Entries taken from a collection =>
*** Begin section ***

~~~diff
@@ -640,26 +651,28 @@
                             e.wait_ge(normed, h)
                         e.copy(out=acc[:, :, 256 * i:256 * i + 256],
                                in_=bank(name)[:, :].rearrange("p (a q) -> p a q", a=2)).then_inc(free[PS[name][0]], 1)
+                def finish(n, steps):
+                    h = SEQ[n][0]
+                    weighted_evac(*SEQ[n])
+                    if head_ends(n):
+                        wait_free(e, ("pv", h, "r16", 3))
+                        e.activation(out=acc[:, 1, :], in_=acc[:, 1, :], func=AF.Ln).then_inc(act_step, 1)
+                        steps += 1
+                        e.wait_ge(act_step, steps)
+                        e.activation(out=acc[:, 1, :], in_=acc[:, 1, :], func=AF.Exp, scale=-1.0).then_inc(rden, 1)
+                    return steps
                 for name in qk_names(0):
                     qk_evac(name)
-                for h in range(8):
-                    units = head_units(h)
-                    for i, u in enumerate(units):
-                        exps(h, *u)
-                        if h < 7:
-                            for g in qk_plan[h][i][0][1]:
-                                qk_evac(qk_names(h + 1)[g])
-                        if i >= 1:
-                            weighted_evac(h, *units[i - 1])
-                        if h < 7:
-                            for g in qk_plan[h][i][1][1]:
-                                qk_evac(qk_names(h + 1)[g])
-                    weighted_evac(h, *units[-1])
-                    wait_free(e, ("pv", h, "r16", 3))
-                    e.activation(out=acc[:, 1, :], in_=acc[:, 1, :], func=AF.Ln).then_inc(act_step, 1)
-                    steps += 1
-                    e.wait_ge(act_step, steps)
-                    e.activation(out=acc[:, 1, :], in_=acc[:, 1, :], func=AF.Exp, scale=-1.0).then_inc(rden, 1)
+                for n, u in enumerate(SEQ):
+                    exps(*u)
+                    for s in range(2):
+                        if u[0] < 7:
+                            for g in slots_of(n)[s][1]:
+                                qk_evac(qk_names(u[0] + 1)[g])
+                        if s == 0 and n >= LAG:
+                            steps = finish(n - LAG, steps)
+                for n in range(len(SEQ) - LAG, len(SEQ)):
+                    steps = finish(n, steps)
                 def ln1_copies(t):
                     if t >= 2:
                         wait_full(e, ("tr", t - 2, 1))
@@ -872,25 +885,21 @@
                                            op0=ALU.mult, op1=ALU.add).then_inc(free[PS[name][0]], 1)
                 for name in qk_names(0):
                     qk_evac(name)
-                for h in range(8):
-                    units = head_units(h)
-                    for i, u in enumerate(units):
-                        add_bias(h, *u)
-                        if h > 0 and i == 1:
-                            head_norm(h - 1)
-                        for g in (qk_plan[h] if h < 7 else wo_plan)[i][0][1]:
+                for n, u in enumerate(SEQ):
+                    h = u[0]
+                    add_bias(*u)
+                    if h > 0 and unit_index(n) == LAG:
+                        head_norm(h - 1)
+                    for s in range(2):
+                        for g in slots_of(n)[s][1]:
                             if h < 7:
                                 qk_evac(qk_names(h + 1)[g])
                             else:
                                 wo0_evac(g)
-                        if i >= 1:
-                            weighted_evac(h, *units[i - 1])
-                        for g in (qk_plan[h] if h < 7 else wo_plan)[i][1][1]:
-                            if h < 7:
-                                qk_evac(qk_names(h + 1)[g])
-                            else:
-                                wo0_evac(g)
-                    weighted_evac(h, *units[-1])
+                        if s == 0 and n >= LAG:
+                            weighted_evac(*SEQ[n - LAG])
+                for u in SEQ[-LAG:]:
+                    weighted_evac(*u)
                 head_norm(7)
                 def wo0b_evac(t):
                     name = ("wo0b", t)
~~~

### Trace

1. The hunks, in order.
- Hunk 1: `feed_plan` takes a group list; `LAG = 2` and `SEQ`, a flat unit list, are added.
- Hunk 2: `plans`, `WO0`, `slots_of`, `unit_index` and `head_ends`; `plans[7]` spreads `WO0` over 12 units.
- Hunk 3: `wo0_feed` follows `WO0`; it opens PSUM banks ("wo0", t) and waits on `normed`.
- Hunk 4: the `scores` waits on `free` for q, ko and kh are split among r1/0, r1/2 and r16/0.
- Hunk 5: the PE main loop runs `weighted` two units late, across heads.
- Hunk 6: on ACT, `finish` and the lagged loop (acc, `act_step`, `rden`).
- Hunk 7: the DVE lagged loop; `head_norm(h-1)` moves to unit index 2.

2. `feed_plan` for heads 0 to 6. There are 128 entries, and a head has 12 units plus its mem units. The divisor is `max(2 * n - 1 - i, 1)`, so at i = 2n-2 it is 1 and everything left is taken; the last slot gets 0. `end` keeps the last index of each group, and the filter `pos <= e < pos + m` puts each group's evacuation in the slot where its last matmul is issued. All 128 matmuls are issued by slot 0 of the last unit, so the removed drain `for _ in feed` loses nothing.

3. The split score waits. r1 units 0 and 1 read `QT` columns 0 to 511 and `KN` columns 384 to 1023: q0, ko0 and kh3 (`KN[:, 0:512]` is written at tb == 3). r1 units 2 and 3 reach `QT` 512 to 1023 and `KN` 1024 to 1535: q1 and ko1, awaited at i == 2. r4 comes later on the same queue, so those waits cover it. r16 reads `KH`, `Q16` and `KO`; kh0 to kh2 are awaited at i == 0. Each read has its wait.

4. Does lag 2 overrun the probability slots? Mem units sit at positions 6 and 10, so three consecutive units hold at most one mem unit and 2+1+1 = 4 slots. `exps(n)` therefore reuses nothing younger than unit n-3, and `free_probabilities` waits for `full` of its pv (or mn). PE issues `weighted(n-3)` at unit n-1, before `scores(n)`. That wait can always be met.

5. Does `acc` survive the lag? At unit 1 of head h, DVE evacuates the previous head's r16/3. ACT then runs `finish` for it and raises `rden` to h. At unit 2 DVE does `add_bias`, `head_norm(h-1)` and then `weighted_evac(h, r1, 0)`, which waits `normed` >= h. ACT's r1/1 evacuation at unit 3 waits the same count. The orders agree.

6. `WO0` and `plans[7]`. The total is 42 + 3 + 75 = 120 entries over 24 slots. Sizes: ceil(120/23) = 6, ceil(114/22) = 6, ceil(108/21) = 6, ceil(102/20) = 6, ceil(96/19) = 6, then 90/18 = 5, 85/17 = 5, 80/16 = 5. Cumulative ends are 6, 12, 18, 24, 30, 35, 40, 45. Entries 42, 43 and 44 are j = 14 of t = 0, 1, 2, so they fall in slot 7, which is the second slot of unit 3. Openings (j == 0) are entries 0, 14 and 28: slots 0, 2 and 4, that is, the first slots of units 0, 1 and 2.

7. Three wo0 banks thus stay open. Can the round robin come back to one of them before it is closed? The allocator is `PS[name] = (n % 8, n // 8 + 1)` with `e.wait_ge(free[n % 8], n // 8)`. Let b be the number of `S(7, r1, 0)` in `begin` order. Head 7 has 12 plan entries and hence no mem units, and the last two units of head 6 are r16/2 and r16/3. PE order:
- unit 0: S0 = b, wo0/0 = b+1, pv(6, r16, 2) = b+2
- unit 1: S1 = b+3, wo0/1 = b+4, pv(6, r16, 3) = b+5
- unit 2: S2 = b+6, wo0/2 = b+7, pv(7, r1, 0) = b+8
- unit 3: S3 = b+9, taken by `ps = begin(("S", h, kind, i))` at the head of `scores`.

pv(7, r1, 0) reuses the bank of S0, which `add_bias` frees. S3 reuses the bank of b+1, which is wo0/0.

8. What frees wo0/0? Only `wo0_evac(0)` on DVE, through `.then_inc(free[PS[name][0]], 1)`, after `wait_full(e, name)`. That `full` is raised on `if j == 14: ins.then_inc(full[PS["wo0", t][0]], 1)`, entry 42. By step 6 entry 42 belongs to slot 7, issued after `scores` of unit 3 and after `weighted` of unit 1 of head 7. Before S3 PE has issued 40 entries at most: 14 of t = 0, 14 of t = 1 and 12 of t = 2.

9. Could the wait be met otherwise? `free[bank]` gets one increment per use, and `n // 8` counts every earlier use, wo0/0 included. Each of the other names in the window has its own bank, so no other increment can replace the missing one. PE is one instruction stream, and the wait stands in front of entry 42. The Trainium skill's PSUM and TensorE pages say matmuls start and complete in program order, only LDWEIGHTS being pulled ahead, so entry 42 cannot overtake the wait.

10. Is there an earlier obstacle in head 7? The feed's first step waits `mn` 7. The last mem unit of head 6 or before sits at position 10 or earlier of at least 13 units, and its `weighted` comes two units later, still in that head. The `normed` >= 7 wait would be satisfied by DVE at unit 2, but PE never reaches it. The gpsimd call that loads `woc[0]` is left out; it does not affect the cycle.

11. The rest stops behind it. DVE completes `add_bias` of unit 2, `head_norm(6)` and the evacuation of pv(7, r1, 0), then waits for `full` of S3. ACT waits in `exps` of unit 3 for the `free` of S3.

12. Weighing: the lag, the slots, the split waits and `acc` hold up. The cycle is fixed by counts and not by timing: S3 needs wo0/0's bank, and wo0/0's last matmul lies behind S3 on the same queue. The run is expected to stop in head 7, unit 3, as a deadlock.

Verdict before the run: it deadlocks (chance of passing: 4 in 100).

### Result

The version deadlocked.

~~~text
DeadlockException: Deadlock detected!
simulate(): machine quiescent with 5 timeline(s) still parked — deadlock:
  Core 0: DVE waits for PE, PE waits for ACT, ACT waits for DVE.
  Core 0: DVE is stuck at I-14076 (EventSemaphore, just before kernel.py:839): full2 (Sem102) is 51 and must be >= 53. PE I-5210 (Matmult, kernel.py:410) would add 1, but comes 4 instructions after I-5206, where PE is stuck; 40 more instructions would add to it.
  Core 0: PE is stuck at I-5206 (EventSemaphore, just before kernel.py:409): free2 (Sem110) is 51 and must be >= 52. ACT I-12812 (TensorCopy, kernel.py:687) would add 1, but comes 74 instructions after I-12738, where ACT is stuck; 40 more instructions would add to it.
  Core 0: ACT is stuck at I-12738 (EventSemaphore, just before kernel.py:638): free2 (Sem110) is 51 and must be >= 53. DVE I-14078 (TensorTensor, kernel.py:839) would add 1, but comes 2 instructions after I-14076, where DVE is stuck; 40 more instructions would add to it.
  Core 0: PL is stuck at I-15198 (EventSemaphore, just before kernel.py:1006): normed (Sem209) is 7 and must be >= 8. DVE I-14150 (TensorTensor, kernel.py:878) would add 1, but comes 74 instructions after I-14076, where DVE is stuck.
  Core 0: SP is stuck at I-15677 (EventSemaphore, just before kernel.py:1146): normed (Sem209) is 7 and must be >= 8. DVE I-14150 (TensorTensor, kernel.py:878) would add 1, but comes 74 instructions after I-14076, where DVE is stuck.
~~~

*** End section ***

ABOUT THIS TASK => Among the entries above, copy exactly only the lines starting with the one containing "1. The hunks, in order." and going through the one containing "it opens PSUM", both ends included.

WRITTEN RESPONSE =>
1. The hunks, in order.
- Hunk 1: `feed_plan` takes a group list; `LAG = 2` and `SEQ`, a flat unit list, are added.
- Hunk 2: `plans`, `WO0`, `slots_of`, `unit_index` and `head_ends`; `plans[7]` spreads `WO0` over 12 units.
- Hunk 3: `wo0_feed` follows `WO0`; it opens PSUM banks ("wo0", t) and waits on `normed`.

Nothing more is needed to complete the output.